Goal of the exercise: Copy out the listing exactly.

Given data:
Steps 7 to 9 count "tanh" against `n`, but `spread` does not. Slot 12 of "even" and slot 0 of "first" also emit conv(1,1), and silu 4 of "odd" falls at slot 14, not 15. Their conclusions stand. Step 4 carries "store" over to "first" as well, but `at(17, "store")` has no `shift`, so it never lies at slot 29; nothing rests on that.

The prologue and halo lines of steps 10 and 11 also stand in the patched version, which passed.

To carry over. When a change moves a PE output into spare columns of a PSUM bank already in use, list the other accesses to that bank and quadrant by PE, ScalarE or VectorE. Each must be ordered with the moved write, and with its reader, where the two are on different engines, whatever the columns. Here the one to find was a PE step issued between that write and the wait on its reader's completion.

Reply to the task:
Steps 7 to 9 count "tanh" against `n`, but `spread` does not. Slot 12 of "even" and slot 0 of "first" also emit conv(1,1), and silu 4 of "odd" falls at slot 14, not 15. Their conclusions stand. Step 4 carries "store" over to "first" as well, but `at(17, "store")` has no `shift`, so it never lies at slot 29; nothing rests on that.

The prologue and halo lines of steps 10 and 11 also stand in the patched version, which passed.

To carry over. When a change moves a PE output into spare columns of a PSUM bank already in use, list the other accesses to that bank and quadrant by PE, ScalarE or VectorE. Each must be ordered with the moved write, and with its reader, where the two are on different engines, whatever the columns. Here the one to find was a PE step issued between that write and the wait on its reader's completion.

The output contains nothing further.